- **DATA RECORDS**:
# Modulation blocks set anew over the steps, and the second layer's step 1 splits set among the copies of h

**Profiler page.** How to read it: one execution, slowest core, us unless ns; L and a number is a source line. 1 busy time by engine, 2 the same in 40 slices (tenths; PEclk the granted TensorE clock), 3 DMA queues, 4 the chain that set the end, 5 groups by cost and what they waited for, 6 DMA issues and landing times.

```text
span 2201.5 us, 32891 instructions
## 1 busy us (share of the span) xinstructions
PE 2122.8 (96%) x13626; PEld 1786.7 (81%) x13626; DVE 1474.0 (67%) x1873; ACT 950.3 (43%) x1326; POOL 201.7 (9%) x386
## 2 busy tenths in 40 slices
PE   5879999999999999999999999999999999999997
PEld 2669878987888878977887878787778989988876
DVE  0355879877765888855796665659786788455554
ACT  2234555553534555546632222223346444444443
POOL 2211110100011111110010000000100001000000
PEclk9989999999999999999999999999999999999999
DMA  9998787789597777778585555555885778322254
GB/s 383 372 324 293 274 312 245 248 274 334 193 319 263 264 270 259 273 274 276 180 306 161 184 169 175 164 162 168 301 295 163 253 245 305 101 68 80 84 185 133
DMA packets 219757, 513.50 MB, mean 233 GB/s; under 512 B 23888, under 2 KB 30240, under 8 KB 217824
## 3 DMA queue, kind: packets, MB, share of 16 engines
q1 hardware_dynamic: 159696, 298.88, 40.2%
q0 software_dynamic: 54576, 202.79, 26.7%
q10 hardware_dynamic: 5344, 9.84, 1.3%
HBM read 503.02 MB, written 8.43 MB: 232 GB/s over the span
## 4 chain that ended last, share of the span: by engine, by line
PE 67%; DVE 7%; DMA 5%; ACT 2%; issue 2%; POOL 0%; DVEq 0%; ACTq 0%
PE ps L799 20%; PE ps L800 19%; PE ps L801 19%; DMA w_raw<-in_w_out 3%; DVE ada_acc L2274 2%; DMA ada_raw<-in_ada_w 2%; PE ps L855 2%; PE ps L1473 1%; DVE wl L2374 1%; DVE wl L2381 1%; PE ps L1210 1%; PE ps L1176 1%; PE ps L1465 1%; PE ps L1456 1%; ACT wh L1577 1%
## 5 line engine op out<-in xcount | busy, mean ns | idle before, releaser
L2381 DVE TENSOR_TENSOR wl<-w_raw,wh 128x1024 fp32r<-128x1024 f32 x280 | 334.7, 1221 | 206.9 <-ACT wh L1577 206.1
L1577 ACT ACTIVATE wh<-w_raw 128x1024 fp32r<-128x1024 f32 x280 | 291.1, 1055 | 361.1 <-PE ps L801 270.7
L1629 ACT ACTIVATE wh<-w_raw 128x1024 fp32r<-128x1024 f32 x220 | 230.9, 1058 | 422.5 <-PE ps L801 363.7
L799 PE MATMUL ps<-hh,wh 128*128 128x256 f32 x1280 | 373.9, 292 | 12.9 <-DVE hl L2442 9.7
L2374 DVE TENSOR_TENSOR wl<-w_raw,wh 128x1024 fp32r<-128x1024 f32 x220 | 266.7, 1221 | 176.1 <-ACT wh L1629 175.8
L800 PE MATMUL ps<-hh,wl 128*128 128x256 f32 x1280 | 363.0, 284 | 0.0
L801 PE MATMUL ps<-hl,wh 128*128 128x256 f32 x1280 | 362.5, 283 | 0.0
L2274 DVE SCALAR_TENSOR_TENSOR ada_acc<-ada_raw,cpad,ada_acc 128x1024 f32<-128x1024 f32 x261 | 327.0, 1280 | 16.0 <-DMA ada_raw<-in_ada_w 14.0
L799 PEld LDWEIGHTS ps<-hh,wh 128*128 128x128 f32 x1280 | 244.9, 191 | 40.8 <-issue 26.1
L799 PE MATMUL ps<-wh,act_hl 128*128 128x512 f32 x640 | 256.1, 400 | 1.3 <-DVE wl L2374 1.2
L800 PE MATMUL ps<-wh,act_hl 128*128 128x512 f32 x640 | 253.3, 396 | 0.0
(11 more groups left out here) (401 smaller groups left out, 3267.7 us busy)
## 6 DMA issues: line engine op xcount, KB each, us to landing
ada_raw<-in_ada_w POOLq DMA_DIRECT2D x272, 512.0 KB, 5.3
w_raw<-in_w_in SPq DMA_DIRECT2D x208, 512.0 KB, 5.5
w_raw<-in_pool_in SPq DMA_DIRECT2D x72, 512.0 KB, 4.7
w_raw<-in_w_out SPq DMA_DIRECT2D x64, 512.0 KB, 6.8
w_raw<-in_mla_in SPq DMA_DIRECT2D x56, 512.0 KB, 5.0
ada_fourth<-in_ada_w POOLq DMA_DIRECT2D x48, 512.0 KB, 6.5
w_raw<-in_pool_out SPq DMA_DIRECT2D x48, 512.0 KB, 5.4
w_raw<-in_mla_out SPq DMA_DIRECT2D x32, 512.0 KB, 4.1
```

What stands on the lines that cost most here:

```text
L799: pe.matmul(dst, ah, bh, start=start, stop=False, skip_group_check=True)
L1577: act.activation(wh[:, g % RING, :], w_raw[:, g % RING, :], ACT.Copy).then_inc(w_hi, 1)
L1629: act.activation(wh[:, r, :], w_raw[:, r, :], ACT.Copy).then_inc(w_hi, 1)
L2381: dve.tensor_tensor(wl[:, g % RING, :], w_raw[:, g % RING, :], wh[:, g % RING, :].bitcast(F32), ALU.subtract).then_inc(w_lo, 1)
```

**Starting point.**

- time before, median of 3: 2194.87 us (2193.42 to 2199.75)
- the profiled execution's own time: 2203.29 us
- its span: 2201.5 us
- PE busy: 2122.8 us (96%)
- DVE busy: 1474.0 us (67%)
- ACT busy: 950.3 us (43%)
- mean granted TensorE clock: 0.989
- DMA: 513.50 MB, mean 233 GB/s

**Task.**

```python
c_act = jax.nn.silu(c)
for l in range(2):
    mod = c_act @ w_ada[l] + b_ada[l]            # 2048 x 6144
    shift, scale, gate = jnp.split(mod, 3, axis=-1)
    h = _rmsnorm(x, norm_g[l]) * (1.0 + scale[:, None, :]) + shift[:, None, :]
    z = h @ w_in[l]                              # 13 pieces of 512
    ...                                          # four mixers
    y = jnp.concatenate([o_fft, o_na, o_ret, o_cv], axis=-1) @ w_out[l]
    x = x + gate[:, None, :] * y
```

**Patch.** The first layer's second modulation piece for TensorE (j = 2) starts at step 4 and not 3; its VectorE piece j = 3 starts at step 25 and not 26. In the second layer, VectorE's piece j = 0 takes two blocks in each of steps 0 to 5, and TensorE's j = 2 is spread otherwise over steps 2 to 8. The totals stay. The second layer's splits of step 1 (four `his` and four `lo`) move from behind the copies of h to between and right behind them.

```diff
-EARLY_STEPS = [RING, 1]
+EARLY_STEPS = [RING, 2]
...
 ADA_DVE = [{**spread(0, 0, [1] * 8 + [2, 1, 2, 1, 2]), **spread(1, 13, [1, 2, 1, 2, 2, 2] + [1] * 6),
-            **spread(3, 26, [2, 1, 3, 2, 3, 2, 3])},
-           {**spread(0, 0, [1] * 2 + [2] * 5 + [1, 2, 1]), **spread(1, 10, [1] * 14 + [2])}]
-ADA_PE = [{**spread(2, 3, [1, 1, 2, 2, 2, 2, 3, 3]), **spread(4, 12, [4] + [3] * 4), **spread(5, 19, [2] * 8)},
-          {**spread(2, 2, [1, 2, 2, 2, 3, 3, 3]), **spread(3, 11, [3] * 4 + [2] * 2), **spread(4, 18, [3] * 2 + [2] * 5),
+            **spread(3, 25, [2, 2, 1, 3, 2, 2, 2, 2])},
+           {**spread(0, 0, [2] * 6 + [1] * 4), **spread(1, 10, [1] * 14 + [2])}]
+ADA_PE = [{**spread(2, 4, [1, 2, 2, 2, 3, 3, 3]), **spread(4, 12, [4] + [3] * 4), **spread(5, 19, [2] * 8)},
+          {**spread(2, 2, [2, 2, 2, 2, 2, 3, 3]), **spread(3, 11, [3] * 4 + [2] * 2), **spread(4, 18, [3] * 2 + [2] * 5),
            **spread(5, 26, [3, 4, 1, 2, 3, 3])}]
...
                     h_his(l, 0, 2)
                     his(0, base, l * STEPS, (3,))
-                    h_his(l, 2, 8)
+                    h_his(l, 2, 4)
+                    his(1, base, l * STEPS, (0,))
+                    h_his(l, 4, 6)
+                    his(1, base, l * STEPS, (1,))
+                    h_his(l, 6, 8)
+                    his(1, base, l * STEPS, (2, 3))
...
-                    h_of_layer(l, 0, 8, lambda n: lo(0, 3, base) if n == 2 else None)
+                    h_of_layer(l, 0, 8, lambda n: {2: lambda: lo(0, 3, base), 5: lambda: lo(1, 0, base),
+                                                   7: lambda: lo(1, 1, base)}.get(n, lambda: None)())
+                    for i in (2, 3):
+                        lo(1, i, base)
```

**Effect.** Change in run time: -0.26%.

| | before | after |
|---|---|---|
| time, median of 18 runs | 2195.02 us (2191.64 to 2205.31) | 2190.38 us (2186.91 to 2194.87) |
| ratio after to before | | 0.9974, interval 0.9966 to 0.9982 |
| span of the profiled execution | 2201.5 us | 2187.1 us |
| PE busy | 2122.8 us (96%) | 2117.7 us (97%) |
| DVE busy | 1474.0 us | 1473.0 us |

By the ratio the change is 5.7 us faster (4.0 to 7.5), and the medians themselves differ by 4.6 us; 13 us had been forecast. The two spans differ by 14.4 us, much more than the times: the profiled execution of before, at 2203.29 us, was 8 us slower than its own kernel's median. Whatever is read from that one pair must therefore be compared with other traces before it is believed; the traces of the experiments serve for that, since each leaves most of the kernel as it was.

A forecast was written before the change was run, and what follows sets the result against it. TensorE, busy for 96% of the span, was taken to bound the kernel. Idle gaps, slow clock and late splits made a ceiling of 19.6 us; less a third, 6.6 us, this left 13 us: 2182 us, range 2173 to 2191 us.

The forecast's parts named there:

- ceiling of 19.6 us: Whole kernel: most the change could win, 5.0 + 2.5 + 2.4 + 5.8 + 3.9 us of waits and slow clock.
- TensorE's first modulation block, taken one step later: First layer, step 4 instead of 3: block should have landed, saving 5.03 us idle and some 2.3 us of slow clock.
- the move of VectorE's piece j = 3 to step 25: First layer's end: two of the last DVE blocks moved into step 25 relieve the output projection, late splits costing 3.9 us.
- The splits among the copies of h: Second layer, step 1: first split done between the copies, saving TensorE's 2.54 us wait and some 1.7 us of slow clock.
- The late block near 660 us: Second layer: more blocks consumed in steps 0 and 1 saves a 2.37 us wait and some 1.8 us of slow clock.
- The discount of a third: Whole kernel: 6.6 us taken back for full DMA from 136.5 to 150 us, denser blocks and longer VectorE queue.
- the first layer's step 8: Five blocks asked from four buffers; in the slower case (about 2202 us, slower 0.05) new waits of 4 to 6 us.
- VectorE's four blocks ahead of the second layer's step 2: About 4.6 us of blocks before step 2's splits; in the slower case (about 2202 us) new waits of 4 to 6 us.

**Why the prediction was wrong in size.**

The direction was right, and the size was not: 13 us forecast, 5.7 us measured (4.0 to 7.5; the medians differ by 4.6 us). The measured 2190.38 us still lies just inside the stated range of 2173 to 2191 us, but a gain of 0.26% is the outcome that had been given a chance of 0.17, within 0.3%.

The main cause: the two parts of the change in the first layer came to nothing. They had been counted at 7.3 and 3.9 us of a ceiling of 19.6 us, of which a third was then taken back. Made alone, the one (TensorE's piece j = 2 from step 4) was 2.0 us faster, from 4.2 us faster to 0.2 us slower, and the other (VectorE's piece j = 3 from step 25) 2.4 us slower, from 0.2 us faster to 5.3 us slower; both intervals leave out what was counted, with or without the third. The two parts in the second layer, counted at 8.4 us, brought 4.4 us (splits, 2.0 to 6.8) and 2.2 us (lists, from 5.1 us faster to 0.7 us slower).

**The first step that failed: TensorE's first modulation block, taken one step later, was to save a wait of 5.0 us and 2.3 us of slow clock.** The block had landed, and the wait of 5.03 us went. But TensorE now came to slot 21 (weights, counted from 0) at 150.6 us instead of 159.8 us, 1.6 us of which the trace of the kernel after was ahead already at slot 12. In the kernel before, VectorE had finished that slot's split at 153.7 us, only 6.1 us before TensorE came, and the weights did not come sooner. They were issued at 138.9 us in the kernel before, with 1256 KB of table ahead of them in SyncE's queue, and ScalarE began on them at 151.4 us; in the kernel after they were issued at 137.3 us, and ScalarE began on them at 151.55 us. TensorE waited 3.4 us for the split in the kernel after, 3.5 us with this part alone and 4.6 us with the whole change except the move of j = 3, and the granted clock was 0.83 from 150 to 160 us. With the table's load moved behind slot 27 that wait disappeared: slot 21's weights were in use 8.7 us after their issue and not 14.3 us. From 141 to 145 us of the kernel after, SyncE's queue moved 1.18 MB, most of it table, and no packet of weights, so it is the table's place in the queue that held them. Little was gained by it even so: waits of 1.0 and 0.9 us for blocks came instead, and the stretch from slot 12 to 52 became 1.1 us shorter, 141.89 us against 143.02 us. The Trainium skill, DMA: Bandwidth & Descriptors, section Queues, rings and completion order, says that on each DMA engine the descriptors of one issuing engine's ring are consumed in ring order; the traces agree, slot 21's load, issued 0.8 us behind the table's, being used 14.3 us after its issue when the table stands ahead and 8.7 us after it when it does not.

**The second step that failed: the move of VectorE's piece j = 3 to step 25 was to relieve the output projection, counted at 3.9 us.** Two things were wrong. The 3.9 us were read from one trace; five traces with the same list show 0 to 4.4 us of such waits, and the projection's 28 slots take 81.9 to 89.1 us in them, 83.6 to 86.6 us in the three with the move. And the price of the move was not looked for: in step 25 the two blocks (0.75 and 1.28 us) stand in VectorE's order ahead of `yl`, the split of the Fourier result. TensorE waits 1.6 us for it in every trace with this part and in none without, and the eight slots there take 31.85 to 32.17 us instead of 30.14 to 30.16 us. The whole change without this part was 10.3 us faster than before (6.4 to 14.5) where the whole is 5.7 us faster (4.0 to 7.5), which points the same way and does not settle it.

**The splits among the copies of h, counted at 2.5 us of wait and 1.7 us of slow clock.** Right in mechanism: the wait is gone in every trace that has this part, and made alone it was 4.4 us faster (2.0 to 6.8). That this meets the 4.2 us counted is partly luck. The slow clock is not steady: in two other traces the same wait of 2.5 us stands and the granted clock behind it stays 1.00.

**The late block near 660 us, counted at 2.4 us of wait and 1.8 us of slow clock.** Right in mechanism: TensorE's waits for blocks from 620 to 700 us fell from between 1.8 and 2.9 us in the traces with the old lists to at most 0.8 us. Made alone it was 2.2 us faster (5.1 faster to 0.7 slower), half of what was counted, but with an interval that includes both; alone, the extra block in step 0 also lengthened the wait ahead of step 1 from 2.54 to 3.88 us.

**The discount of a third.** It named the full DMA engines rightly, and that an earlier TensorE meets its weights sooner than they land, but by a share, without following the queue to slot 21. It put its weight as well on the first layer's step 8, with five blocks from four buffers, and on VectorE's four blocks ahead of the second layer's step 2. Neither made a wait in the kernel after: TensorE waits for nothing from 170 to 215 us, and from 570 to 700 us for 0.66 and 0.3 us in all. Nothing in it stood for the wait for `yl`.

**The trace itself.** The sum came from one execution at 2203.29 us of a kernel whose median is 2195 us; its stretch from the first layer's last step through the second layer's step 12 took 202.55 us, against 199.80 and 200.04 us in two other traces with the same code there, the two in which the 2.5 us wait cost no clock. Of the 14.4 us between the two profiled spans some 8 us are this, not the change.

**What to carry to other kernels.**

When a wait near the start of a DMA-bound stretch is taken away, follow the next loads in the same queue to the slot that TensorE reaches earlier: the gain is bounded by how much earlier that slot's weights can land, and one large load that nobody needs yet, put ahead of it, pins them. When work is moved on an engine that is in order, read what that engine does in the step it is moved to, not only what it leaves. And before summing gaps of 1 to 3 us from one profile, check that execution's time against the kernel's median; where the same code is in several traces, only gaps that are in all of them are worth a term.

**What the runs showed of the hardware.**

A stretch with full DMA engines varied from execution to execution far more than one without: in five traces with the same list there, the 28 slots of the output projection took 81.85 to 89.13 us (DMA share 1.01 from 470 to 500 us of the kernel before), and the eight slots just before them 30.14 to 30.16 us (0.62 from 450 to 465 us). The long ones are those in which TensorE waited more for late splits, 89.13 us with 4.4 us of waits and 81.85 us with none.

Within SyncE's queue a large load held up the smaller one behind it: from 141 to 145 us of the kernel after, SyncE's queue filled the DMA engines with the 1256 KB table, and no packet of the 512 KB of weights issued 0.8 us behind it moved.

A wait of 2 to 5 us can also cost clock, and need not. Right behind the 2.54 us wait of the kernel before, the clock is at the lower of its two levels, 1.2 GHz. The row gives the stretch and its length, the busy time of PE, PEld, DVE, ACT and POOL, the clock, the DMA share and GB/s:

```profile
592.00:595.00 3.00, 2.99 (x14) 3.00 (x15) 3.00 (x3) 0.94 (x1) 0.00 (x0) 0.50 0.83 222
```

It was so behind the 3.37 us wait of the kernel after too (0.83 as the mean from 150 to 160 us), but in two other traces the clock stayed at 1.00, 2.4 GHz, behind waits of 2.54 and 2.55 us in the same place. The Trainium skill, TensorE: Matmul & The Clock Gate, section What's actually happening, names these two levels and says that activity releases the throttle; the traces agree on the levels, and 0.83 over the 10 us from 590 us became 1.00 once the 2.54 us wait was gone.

- **WHAT YOU NEED TO DO**:
If a line in the material holds "scale", copy it.

- **REPLY**:
    shift, scale, gate = jnp.split(mod, 3, axis=-1)
    h = _rmsnorm(x, norm_g[l]) * (1.0 + scale[:, None, :]) + shift[:, None, :]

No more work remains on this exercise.